Could you filter the records below and keep only the lines with the word "reciprocal"?

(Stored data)
• • • • •

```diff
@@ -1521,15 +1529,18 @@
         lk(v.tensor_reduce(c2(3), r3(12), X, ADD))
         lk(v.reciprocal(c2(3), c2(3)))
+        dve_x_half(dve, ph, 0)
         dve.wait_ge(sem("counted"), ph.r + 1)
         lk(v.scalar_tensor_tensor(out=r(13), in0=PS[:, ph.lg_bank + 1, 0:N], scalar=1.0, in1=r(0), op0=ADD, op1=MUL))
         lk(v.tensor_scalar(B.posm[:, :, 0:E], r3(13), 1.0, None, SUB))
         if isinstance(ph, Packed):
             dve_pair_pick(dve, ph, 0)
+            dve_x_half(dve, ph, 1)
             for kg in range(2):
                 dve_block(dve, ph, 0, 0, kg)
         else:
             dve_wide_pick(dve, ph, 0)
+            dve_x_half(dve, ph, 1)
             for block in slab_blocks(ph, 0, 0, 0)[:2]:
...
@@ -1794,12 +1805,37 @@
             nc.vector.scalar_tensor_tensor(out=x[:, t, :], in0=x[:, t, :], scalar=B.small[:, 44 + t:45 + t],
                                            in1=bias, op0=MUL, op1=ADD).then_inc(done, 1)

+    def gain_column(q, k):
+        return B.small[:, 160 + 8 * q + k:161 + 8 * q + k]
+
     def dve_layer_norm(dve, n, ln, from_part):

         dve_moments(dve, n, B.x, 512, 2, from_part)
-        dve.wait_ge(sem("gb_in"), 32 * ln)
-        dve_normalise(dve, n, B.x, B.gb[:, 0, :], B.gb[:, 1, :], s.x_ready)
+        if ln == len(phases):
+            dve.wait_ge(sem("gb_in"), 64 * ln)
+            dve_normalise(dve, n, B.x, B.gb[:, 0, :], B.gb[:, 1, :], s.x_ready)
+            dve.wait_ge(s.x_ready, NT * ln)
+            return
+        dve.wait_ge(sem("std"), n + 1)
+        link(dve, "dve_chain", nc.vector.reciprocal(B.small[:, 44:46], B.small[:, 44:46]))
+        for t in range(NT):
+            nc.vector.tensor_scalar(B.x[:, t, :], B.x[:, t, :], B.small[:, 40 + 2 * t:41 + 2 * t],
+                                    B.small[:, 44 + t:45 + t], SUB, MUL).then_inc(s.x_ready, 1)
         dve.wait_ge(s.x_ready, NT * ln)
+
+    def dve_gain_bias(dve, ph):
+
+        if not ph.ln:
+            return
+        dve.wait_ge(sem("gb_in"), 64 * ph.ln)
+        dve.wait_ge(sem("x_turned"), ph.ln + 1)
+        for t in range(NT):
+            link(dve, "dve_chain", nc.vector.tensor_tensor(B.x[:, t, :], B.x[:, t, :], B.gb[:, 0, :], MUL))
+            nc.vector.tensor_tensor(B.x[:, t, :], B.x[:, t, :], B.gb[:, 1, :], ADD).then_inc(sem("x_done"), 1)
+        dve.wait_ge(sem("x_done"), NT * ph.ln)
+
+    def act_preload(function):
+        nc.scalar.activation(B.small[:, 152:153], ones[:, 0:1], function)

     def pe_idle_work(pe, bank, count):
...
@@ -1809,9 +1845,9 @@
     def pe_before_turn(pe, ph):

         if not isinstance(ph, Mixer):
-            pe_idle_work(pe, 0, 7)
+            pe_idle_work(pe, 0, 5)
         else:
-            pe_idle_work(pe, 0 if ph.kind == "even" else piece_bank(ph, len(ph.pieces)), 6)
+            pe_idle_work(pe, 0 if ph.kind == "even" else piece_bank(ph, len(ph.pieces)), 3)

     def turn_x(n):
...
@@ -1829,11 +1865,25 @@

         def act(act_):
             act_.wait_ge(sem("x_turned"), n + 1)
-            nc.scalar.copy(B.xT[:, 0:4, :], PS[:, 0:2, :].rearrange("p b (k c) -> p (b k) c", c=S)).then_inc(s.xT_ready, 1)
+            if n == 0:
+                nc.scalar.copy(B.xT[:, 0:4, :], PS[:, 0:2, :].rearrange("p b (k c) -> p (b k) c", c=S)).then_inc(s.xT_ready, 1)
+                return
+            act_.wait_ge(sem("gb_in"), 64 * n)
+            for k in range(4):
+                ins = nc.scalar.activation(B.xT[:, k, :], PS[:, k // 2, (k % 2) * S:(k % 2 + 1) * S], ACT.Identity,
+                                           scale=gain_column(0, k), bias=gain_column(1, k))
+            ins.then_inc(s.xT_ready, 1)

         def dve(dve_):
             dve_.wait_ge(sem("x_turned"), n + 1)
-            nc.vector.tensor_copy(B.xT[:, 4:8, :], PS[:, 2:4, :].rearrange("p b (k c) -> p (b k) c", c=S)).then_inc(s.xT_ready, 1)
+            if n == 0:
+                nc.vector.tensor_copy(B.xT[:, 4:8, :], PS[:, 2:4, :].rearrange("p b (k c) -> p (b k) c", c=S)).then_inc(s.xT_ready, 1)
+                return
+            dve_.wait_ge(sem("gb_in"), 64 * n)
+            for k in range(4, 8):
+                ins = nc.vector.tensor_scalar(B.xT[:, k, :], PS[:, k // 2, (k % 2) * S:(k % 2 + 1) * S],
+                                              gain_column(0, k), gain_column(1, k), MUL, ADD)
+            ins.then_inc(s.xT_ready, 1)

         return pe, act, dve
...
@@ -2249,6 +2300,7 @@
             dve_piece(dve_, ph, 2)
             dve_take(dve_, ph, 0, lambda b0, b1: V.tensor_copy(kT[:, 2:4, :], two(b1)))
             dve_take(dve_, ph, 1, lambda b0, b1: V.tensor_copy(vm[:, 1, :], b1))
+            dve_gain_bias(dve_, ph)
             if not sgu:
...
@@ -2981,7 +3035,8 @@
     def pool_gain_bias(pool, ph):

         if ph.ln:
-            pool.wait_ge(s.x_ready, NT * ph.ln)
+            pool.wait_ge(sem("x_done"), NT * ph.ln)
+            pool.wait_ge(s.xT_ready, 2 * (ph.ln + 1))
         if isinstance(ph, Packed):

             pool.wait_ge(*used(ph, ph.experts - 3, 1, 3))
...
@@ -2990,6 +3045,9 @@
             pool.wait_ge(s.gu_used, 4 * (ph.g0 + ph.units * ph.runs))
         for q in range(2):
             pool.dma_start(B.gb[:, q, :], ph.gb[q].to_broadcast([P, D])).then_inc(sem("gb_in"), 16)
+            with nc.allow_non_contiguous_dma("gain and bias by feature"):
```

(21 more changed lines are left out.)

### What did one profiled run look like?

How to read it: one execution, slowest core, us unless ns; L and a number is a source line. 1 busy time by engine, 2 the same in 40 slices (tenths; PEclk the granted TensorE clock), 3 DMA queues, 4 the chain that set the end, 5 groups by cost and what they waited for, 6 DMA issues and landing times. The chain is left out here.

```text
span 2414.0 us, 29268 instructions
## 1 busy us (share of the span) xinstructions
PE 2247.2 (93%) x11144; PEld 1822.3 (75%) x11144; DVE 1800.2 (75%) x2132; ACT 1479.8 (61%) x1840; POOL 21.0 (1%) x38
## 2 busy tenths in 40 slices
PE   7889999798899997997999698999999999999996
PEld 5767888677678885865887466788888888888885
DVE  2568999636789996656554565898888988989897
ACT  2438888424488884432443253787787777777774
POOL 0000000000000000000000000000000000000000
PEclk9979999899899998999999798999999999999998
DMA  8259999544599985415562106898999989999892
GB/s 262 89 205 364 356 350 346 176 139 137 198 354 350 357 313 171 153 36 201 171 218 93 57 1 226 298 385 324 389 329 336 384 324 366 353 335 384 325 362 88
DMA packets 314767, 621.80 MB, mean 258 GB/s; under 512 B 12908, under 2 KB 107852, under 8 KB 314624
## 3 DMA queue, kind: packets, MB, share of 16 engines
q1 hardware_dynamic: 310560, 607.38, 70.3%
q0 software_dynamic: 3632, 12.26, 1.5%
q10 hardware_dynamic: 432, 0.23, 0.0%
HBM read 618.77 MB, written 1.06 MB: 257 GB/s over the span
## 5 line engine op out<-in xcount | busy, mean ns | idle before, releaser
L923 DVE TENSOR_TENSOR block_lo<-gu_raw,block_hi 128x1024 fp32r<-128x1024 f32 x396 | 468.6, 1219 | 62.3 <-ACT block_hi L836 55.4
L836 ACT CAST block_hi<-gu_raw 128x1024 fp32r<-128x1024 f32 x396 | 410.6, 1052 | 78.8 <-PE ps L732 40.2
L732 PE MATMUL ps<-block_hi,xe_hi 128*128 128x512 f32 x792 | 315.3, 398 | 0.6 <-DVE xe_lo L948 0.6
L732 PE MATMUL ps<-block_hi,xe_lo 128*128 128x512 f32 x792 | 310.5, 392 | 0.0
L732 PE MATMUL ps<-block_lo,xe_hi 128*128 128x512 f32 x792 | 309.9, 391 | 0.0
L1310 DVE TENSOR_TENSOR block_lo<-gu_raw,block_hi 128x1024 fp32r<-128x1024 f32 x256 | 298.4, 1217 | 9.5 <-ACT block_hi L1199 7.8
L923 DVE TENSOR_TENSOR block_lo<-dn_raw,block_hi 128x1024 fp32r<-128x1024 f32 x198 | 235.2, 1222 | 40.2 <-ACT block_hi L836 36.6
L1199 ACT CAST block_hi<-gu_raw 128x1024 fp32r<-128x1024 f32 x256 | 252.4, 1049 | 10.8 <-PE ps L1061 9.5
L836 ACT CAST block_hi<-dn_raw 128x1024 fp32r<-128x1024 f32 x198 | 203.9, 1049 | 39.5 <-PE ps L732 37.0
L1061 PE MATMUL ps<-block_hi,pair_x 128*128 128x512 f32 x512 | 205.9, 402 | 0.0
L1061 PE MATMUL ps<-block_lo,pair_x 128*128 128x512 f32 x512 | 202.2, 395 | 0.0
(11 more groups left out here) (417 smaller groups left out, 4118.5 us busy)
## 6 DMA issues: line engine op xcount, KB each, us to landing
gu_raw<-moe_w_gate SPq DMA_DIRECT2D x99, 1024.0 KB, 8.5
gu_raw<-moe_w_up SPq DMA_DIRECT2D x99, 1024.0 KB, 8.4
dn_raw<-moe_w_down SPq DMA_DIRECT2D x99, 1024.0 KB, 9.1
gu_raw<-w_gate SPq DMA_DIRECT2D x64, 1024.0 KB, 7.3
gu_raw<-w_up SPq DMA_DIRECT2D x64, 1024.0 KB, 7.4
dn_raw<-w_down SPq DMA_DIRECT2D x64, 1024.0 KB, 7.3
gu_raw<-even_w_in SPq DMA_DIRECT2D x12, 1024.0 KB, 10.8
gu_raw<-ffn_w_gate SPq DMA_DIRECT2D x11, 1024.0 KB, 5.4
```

• • • • •

WORKED SOLUTION:
         lk(v.reciprocal(c2(3), c2(3)))
+        link(dve, "dve_chain", nc.vector.reciprocal(B.small[:, 44:46], B.small[:, 44:46]))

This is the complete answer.